Exercise requirements — Working from the records below, repeat exactly the lines starting at the line that contains "layer + 1, range(4))" and ending at the line that contains "At s == 65 of", inclusive.

(Task inputs Opens)

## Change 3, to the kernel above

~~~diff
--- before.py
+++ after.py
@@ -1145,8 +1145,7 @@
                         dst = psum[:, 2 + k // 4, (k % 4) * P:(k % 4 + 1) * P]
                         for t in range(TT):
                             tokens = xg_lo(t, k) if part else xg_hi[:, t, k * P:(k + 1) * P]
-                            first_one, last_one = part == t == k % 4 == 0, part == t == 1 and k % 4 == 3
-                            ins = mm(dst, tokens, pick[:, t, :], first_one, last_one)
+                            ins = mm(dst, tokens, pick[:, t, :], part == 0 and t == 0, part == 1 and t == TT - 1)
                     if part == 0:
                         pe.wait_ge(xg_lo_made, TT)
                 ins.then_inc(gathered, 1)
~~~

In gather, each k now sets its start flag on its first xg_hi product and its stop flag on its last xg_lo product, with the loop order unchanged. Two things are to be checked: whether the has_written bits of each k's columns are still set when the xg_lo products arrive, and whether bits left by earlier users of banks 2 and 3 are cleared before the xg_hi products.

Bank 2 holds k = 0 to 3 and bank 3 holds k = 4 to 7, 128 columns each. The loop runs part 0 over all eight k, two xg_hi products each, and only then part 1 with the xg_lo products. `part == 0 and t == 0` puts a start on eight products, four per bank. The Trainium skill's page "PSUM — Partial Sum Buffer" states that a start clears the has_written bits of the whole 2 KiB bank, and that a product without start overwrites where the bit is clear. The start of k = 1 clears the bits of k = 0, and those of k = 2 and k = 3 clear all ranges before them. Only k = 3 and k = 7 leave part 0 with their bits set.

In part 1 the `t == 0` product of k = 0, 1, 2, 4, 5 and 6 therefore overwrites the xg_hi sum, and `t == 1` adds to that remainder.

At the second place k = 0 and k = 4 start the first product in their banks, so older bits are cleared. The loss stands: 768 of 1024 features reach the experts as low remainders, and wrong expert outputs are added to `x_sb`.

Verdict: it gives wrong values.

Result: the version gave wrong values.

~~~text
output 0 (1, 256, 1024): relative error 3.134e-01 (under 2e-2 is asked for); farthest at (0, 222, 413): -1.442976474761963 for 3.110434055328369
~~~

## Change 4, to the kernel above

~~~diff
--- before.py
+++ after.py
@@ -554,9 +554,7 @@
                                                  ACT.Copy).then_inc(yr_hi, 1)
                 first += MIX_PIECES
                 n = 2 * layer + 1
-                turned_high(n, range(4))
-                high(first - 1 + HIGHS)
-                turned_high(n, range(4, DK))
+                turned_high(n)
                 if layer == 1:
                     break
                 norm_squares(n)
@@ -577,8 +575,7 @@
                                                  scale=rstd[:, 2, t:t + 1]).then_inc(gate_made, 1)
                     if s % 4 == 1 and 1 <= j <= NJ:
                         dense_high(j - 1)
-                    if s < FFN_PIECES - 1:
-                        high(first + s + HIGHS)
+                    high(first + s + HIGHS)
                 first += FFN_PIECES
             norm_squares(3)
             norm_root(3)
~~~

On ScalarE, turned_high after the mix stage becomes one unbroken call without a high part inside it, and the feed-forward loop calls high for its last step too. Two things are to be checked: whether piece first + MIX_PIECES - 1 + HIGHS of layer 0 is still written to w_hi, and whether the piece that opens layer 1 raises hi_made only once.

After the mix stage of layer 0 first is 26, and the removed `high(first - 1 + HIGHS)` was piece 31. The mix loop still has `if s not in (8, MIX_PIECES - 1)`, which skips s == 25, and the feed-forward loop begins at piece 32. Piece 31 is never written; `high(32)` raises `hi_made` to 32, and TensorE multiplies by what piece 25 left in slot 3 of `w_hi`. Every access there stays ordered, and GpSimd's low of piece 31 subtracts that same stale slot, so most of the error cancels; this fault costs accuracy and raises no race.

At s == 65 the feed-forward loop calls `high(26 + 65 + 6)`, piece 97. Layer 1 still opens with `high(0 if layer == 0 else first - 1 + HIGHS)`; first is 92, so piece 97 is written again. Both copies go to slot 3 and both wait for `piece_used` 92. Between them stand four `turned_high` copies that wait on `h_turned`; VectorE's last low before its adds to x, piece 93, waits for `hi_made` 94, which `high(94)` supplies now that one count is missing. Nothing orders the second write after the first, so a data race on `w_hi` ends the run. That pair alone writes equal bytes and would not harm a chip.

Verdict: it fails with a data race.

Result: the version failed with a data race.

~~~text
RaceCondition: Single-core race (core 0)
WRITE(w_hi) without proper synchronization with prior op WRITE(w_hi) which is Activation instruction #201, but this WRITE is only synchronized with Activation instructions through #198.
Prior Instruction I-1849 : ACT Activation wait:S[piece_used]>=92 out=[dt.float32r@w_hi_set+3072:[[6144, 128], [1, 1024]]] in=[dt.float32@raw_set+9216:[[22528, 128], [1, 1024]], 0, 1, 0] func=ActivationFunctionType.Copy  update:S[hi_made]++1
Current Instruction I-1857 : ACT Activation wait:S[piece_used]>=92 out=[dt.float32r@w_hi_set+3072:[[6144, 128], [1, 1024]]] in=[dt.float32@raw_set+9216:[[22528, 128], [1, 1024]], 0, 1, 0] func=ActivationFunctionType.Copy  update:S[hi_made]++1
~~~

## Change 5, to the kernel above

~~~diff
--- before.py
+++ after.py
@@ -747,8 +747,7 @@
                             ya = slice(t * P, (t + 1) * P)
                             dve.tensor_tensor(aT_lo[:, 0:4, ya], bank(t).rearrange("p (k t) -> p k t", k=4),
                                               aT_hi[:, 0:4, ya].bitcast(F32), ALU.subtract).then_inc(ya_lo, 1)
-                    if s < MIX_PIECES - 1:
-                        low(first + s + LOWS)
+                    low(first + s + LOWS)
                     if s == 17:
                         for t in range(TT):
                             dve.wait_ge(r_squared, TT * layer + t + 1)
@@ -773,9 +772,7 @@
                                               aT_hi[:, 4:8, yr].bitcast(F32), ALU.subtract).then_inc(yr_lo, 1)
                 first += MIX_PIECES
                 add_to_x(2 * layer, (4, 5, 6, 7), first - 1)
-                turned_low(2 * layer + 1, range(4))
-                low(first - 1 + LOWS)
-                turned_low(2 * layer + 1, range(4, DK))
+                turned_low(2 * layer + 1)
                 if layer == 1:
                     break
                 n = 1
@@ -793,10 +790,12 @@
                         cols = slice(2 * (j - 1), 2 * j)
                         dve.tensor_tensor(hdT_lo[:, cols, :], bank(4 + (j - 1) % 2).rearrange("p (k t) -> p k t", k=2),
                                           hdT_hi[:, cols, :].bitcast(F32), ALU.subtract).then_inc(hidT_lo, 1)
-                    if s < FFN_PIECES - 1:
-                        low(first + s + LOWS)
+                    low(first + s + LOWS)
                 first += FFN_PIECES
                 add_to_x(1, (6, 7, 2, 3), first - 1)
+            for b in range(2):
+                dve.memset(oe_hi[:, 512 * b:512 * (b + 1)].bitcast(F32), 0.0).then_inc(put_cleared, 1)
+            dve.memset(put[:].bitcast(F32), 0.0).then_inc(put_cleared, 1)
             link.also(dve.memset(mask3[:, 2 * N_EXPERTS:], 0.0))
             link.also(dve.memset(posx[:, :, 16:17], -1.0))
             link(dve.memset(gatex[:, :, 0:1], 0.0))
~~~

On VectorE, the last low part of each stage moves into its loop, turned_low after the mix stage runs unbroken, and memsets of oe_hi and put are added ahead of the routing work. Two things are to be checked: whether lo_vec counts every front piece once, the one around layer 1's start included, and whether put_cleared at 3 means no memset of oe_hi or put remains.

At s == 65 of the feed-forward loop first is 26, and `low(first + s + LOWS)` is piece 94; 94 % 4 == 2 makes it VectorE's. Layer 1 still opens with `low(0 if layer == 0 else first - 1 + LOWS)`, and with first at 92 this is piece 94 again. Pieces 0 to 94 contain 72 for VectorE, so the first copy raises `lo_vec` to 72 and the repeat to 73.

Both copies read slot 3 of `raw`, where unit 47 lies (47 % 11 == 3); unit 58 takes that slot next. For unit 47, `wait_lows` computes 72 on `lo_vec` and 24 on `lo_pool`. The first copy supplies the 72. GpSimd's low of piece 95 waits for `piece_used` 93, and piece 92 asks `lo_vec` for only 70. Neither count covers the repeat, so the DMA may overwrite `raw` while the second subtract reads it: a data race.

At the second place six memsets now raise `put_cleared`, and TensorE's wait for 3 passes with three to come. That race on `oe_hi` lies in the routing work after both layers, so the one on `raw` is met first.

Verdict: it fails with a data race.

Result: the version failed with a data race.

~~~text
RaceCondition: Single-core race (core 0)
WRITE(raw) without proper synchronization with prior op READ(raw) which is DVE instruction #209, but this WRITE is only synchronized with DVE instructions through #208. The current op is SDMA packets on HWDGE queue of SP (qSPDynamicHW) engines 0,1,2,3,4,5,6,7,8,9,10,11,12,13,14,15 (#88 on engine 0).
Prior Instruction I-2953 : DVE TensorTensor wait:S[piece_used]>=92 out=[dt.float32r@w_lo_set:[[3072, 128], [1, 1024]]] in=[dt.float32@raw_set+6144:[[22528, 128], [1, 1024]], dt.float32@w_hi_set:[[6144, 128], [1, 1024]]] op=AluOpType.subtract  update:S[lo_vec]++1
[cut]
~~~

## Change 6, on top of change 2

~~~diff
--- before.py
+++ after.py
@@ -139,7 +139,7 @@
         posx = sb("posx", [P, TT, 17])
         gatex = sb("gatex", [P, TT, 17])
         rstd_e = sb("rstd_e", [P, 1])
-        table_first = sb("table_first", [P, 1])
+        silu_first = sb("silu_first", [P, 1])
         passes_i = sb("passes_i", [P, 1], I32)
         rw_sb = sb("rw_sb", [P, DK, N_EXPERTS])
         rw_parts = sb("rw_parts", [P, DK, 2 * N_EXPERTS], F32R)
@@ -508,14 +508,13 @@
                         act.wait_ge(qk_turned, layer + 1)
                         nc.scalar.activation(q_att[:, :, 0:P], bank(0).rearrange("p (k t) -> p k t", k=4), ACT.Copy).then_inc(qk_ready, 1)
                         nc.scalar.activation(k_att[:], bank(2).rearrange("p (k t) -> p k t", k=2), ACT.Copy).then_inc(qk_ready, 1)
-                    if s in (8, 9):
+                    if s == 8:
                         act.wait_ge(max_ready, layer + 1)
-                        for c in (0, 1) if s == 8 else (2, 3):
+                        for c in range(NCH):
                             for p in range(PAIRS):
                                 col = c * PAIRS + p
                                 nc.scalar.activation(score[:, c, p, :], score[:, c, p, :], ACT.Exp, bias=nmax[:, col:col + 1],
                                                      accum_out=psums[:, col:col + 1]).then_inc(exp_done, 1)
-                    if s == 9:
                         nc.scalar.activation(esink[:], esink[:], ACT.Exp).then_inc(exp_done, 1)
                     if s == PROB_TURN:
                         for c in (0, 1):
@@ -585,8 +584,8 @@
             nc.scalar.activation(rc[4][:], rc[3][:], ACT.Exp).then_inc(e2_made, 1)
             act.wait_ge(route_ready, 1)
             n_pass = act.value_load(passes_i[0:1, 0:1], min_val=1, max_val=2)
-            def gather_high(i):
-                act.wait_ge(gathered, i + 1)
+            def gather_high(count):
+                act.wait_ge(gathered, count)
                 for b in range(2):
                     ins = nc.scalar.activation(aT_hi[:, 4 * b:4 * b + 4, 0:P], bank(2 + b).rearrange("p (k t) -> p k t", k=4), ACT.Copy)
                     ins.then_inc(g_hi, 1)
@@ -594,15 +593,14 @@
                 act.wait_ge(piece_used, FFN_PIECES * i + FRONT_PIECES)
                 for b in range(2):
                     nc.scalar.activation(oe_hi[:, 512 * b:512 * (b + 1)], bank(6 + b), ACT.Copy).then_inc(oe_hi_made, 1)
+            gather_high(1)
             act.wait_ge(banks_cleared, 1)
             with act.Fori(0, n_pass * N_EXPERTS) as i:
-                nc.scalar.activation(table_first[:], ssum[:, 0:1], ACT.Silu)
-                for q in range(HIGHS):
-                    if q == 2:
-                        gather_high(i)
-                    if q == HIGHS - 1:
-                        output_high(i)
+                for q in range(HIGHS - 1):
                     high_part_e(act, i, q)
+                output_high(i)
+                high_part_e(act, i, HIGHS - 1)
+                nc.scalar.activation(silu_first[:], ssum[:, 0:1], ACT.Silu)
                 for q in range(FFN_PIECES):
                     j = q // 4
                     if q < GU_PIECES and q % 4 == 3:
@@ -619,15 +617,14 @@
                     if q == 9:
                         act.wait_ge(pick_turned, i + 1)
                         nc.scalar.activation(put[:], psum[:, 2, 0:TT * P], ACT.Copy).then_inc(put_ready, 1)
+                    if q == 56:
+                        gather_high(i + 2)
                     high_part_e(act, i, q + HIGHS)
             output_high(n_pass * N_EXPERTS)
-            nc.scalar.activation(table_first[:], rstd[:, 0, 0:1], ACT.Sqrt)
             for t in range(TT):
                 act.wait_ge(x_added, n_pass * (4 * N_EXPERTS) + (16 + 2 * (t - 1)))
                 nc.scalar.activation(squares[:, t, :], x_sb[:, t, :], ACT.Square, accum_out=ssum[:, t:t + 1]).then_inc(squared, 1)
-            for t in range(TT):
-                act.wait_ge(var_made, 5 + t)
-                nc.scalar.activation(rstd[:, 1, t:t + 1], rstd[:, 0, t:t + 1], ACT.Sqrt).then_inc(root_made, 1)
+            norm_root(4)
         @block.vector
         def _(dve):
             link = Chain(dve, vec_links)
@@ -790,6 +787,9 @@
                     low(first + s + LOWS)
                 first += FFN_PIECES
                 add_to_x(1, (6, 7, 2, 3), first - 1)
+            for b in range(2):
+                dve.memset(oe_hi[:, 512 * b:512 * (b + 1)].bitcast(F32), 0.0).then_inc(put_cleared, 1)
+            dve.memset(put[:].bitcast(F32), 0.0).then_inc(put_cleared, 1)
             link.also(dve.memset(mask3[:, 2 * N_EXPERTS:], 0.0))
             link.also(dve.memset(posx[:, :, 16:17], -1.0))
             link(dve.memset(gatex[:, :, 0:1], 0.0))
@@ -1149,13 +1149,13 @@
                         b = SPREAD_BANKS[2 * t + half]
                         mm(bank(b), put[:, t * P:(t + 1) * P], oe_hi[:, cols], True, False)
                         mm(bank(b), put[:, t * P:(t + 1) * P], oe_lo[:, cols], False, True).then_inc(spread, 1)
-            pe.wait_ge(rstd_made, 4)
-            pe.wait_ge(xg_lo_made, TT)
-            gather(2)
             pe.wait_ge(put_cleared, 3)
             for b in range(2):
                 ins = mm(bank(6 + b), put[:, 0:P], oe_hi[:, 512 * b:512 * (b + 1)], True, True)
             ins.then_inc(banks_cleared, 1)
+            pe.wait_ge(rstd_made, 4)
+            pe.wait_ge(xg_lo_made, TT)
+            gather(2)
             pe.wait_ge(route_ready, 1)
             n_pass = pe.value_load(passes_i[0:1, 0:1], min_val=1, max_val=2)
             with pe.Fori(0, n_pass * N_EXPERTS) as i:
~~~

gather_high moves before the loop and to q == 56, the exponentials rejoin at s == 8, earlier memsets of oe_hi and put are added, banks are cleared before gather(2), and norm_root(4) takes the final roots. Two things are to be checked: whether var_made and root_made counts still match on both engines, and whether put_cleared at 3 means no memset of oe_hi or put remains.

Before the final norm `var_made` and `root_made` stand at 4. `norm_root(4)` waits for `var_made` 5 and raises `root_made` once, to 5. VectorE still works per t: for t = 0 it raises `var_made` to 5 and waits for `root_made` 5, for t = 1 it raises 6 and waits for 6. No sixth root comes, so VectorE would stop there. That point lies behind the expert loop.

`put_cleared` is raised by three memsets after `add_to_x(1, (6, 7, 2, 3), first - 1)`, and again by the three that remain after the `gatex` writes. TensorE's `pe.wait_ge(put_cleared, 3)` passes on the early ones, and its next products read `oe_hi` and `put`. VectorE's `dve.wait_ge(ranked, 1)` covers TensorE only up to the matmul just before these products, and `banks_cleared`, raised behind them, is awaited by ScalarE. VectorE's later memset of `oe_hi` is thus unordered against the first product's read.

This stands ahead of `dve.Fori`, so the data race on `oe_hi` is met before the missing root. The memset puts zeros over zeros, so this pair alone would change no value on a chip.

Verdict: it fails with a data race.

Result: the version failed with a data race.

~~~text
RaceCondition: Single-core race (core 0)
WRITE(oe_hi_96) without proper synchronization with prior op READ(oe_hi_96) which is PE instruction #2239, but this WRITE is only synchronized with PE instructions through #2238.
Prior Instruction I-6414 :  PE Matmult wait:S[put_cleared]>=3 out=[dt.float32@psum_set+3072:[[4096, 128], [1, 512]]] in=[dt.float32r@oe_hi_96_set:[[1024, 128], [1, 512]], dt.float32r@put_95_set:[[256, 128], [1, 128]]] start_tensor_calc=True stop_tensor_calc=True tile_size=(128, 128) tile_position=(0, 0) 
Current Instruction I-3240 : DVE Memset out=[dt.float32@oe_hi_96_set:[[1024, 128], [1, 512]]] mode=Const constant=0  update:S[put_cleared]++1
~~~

(Task inputs Closes)

The completed task —
-                turned_low(2 * layer + 1, range(4))
-                low(first - 1 + LOWS)
-                turned_low(2 * layer + 1, range(4, DK))
+                turned_low(2 * layer + 1)
                 if layer == 1:
                     break
                 n = 1
@@ -793,10 +790,12 @@
                         cols = slice(2 * (j - 1), 2 * j)
                         dve.tensor_tensor(hdT_lo[:, cols, :], bank(4 + (j - 1) % 2).rearrange("p (k t) -> p k t", k=2),
                                           hdT_hi[:, cols, :].bitcast(F32), ALU.subtract).then_inc(hidT_lo, 1)
-                    if s < FFN_PIECES - 1:
-                        low(first + s + LOWS)
+                    low(first + s + LOWS)
                 first += FFN_PIECES
                 add_to_x(1, (6, 7, 2, 3), first - 1)
+            for b in range(2):
+                dve.memset(oe_hi[:, 512 * b:512 * (b + 1)].bitcast(F32), 0.0).then_inc(put_cleared, 1)
+            dve.memset(put[:].bitcast(F32), 0.0).then_inc(put_cleared, 1)
             link.also(dve.memset(mask3[:, 2 * N_EXPERTS:], 0.0))
             link.also(dve.memset(posx[:, :, 16:17], -1.0))
             link(dve.memset(gatex[:, :, 0:1], 0.0))
~~~

On VectorE, the last low part of each stage moves into its loop, turned_low after the mix stage runs unbroken, and memsets of oe_hi and put are added ahead of the routing work. Two things are to be checked: whether lo_vec counts every front piece once, the one around layer 1's start included, and whether put_cleared at 3 means no memset of oe_hi or put remains.

At s == 65 of the feed-forward loop first is 26, and `low(first + s + LOWS)` is piece 94; 94 % 4 == 2 makes it VectorE's. Layer 1 still opens with `low(0 if layer == 0 else first - 1 + LOWS)`, and with first at 92 this is piece 94 again. Pieces 0 to 94 contain 72 for VectorE, so the first copy raises `lo_vec` to 72 and the repeat to 73.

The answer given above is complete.